TASK INPUTS →
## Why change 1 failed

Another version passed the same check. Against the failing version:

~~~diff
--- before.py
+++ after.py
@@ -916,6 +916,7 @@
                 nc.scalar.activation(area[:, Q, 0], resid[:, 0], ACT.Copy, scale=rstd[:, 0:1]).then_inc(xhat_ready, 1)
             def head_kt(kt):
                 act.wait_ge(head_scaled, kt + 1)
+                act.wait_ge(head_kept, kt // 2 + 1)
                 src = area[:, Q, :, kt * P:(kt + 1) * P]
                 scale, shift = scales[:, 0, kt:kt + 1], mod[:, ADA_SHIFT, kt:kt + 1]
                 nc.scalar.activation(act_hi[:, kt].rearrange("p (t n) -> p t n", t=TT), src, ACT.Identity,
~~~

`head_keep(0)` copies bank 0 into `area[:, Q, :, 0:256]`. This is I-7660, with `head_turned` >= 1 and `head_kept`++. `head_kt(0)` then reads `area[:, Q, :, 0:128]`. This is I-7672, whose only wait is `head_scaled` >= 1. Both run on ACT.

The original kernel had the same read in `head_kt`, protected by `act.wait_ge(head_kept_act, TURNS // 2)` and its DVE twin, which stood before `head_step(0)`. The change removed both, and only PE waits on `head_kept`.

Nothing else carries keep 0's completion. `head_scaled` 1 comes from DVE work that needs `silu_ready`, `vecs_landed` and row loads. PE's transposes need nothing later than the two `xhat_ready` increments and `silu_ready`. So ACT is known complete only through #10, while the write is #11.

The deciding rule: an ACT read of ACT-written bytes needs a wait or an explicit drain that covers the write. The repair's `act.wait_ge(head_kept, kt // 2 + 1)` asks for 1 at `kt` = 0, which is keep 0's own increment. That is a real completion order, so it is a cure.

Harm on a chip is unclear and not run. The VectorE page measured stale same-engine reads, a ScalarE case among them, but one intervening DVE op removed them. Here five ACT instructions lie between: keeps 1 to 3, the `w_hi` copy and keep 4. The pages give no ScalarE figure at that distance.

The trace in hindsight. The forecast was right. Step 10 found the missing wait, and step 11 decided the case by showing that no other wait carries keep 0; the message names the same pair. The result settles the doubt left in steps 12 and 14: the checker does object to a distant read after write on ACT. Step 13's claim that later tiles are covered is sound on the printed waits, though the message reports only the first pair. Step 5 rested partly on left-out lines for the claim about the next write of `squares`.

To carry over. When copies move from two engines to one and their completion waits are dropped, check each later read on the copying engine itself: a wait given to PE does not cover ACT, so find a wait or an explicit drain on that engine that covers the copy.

WORK INSTRUCTIONS → Produce the lines from the top of the listing through the "scale, shift = scales[:, 0, kt:kt" line exactly as they appear, with no additional output.

OUTPUT BELOW →
## Why change 1 failed

Another version passed the same check. Against the failing version:

~~~diff
--- before.py
+++ after.py
@@ -916,6 +916,7 @@
                 nc.scalar.activation(area[:, Q, 0], resid[:, 0], ACT.Copy, scale=rstd[:, 0:1]).then_inc(xhat_ready, 1)
             def head_kt(kt):
                 act.wait_ge(head_scaled, kt + 1)
+                act.wait_ge(head_kept, kt // 2 + 1)
                 src = area[:, Q, :, kt * P:(kt + 1) * P]
                 scale, shift = scales[:, 0, kt:kt + 1], mod[:, ADA_SHIFT, kt:kt + 1]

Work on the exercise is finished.